If a line below contains the string "work", copy it out.

(Material shown begins)

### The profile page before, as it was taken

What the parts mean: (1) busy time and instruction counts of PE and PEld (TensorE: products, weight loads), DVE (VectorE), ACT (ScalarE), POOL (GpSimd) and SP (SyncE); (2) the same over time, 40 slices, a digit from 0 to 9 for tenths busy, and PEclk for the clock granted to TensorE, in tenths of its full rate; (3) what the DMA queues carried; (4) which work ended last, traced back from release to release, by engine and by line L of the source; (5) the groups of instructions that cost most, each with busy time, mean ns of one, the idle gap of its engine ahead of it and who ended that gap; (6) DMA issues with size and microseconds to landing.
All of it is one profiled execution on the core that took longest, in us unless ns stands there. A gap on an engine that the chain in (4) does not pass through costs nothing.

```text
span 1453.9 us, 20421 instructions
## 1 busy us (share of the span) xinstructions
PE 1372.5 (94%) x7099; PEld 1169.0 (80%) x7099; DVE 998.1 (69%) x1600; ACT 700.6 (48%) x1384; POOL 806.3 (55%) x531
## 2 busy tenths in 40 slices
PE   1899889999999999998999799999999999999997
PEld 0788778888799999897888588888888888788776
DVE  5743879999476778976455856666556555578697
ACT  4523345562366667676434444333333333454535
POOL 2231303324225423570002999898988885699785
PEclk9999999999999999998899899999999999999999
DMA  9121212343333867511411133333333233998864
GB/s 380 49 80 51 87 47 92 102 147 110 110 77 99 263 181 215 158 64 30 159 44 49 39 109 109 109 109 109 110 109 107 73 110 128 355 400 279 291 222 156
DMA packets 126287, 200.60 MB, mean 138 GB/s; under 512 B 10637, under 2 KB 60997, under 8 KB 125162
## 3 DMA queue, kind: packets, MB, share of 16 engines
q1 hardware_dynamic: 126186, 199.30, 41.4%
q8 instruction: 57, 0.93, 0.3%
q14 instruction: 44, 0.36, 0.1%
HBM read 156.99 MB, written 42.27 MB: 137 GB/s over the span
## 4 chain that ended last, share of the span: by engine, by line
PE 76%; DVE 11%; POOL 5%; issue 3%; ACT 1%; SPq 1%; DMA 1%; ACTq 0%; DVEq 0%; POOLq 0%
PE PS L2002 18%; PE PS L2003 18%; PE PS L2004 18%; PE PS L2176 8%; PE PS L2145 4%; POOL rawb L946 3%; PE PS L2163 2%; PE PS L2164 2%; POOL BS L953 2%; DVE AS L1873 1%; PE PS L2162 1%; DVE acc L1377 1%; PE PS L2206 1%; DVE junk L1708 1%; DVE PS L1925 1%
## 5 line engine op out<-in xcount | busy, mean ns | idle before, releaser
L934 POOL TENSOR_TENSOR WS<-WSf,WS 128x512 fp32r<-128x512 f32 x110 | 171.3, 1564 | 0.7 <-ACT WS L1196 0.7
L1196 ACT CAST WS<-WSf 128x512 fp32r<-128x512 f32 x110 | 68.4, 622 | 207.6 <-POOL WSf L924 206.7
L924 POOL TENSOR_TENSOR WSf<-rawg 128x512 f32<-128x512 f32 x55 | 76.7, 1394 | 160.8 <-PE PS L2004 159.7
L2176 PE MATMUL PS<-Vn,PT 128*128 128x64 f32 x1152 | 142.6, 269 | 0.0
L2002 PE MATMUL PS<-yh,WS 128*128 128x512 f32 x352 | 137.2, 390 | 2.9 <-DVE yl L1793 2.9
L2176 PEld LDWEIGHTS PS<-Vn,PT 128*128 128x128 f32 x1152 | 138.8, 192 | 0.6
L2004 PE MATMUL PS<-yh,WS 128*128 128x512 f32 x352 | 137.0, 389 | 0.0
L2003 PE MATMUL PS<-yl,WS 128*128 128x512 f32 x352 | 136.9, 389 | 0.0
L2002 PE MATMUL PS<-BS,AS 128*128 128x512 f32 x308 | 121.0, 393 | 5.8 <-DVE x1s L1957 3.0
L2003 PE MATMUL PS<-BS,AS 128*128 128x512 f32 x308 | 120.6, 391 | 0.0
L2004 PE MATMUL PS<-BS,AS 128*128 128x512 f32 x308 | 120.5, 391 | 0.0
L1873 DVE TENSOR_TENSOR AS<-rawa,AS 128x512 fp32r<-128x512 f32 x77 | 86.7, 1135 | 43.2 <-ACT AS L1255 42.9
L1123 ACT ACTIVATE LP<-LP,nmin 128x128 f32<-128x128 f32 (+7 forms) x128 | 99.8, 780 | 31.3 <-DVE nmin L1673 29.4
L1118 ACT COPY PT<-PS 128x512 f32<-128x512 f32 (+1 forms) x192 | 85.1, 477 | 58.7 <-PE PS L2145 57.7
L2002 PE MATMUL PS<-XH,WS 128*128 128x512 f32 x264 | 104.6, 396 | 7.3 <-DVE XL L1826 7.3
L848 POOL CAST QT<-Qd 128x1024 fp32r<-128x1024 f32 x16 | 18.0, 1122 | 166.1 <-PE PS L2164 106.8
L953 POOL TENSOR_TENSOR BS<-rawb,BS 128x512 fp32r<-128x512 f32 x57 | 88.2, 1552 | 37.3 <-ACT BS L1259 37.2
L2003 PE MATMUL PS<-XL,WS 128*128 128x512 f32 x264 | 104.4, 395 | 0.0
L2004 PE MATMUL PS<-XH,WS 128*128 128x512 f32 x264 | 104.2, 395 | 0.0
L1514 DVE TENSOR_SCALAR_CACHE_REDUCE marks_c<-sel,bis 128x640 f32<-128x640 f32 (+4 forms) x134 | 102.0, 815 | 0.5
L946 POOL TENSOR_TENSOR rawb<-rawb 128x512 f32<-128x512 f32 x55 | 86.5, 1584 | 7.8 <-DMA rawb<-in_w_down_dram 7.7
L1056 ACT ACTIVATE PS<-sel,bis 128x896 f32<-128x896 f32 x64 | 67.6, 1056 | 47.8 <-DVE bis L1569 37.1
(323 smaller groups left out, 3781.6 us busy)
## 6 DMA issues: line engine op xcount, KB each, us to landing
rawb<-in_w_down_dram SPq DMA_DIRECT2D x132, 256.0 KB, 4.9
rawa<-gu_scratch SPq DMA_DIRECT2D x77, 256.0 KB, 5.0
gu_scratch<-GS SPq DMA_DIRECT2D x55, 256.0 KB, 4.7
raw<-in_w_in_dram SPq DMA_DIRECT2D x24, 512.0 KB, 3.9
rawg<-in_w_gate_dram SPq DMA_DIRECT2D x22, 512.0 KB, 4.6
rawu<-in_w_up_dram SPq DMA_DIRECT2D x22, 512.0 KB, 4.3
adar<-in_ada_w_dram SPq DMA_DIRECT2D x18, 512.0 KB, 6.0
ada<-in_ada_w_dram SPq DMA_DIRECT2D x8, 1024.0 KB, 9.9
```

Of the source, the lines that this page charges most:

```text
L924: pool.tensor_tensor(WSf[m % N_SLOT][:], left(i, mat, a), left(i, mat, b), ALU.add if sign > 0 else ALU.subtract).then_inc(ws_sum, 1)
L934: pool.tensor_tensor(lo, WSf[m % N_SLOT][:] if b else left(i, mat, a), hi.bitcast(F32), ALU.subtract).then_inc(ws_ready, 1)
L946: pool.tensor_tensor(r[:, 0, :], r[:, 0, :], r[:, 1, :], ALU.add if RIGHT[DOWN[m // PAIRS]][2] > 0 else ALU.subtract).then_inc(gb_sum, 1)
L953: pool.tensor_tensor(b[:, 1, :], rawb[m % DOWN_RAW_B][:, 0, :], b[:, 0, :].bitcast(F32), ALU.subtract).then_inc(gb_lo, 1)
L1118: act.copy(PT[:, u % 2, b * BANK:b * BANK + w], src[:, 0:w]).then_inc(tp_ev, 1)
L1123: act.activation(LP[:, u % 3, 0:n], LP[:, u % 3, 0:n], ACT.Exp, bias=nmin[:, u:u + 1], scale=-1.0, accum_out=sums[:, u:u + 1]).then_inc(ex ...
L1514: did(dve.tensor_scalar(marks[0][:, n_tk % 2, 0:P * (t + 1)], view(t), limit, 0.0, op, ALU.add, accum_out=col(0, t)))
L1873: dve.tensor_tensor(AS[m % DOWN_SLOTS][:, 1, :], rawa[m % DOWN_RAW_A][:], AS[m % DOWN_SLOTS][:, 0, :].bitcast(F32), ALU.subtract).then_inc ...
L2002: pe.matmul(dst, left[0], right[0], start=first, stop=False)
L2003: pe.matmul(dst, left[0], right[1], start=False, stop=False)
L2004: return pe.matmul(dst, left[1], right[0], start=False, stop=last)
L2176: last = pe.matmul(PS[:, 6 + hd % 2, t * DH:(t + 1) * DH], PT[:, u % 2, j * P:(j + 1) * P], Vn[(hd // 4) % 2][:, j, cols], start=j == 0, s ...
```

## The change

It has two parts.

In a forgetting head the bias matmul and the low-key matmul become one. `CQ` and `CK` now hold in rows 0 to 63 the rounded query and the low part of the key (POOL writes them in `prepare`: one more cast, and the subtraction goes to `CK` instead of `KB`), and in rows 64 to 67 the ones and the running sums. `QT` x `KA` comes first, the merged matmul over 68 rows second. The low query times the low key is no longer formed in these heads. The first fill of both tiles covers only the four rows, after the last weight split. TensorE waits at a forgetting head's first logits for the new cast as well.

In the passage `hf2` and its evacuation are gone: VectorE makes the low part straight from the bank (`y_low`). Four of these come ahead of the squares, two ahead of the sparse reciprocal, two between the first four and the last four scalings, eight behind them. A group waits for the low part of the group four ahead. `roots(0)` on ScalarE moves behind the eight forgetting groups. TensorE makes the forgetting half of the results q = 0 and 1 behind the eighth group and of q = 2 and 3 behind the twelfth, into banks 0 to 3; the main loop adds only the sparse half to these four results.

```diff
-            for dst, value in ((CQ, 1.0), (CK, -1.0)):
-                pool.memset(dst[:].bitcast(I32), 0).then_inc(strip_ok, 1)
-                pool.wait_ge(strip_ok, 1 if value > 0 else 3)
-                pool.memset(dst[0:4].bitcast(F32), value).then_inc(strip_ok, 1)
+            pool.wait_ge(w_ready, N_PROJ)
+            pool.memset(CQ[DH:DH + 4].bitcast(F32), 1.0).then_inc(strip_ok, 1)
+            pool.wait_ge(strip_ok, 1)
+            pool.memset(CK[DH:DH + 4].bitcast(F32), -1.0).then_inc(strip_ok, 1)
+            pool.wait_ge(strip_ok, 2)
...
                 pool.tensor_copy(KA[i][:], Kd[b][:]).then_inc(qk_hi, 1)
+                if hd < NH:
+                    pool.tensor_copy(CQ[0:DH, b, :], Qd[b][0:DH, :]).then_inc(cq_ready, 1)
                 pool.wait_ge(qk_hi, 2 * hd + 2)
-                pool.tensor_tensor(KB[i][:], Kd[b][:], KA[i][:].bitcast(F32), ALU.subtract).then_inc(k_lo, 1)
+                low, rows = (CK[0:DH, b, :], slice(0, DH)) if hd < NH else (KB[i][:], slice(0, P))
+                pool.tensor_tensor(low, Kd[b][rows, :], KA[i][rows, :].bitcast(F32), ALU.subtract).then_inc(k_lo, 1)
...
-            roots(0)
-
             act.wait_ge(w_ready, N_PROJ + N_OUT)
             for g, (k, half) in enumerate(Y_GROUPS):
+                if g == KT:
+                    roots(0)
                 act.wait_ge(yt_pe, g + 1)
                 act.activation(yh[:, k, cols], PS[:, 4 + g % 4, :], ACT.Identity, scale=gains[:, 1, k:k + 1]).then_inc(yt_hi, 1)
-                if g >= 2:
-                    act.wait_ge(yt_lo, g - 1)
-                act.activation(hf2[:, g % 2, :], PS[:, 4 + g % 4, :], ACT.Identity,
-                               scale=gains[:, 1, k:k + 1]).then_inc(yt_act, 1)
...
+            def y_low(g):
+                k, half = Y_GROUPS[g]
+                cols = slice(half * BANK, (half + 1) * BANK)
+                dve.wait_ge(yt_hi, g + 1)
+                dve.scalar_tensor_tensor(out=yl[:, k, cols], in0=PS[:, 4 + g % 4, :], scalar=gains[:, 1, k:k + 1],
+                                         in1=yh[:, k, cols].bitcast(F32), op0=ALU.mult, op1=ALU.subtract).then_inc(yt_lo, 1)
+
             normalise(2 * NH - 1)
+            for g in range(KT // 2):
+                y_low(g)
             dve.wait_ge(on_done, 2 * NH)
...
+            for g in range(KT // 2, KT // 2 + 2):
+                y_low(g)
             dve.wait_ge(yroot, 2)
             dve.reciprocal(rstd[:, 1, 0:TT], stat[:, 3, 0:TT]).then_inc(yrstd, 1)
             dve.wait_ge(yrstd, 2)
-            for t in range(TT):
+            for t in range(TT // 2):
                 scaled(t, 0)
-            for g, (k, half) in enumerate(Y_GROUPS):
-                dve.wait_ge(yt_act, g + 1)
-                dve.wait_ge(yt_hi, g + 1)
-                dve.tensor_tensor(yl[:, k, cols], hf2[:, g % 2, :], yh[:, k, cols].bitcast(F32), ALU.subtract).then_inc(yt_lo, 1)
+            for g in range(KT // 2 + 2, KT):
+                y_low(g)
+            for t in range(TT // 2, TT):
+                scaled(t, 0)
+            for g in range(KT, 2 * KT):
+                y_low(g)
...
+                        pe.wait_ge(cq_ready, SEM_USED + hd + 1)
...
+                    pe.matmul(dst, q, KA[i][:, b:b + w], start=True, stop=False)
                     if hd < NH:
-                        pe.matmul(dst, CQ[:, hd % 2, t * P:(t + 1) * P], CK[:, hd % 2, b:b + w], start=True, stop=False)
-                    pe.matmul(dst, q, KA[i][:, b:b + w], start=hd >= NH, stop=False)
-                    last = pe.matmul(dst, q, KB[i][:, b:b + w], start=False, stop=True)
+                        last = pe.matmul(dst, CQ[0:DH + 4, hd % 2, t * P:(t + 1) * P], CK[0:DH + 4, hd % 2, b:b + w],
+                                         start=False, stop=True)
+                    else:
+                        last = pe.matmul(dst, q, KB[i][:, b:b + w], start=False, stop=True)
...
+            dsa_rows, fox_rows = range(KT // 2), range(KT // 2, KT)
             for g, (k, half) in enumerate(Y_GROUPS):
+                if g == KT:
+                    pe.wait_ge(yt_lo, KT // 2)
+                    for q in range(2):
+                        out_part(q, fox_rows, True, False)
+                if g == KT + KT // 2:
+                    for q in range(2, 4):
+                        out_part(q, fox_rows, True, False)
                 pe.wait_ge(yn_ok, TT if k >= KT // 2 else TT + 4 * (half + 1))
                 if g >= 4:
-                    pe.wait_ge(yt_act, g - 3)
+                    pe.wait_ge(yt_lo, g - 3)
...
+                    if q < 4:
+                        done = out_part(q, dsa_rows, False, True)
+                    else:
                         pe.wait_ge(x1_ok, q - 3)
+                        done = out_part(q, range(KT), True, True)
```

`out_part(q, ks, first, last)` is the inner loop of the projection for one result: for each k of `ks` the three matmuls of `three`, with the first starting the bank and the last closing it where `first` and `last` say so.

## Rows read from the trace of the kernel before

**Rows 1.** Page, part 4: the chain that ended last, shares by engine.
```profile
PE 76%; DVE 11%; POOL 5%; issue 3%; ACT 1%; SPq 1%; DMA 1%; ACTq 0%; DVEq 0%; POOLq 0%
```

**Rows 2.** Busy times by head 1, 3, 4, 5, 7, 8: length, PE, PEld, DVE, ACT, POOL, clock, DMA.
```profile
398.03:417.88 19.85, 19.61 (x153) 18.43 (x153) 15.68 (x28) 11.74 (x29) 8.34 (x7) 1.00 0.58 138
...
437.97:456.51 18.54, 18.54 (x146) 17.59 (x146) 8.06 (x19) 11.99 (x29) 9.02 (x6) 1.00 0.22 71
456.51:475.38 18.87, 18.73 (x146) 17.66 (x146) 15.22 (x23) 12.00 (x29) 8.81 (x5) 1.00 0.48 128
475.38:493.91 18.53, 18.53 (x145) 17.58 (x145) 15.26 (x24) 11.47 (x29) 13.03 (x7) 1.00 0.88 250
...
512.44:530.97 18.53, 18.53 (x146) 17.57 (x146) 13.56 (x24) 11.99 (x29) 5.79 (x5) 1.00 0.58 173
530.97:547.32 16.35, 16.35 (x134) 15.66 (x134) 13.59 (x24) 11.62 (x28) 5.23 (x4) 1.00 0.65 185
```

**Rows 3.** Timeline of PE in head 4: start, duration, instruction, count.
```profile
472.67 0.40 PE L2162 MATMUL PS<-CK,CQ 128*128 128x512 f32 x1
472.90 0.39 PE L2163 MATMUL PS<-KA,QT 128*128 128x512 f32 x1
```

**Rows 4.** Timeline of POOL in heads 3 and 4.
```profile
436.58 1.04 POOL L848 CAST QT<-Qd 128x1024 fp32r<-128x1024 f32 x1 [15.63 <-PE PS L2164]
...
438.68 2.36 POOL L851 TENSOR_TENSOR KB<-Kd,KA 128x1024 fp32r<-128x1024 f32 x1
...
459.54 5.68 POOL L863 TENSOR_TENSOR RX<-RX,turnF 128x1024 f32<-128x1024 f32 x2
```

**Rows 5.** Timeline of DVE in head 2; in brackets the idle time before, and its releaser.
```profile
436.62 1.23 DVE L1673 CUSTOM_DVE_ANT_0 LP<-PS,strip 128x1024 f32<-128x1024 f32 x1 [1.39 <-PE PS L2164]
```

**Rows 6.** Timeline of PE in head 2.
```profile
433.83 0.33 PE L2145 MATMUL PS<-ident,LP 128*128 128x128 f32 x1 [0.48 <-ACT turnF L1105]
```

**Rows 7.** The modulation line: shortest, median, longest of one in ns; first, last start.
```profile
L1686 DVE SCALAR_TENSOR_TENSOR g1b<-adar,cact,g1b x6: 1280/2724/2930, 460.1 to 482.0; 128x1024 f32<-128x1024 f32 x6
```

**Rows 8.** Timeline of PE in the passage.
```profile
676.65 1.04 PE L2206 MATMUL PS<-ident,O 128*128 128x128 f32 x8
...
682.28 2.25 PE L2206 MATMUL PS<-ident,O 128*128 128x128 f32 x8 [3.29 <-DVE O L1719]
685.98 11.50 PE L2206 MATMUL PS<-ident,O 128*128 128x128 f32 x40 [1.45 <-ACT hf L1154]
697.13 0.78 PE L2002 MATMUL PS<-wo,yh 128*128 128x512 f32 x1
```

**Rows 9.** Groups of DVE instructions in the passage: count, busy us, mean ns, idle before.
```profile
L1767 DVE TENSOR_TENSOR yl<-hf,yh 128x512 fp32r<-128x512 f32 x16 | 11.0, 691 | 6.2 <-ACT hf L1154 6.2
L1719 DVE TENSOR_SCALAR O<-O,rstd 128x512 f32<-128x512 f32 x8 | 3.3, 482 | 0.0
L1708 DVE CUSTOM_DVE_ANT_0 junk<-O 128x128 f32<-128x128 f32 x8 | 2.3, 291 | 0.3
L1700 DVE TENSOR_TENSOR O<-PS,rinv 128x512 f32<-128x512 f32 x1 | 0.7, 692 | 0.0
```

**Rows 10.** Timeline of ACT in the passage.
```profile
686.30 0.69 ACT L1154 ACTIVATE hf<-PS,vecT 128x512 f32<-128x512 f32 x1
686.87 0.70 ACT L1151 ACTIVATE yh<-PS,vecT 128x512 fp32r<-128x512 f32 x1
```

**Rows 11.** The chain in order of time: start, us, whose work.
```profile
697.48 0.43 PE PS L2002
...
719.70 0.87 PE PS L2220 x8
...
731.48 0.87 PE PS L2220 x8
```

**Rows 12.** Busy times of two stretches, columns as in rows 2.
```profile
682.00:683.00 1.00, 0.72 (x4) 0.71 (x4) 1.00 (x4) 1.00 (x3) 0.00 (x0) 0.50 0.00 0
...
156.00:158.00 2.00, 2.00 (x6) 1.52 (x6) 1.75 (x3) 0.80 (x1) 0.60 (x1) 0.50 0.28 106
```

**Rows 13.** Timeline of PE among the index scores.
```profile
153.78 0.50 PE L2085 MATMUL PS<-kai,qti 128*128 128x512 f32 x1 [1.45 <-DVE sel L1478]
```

(Material shown ends)

▶ **Output for this exercise**:
What the parts mean: (1) busy time and instruction counts of PE and PEld (TensorE: products, weight loads), DVE (VectorE), ACT (ScalarE), POOL (GpSimd) and SP (SyncE); (2) the same over time, 40 slices, a digit from 0 to 9 for tenths busy, and PEclk for the clock granted to TensorE, in tenths of its full rate; (3) what the DMA queues carried; (4) which work ended last, traced back from release to release, by engine and by line L of the source; (5) the groups of instructions that cost most, each with busy time, mean ns of one, the idle gap of its engine ahead of it and who ended that gap; (6) DMA issues with size and microseconds to landing.
**Rows 11.** The chain in order of time: start, us, whose work.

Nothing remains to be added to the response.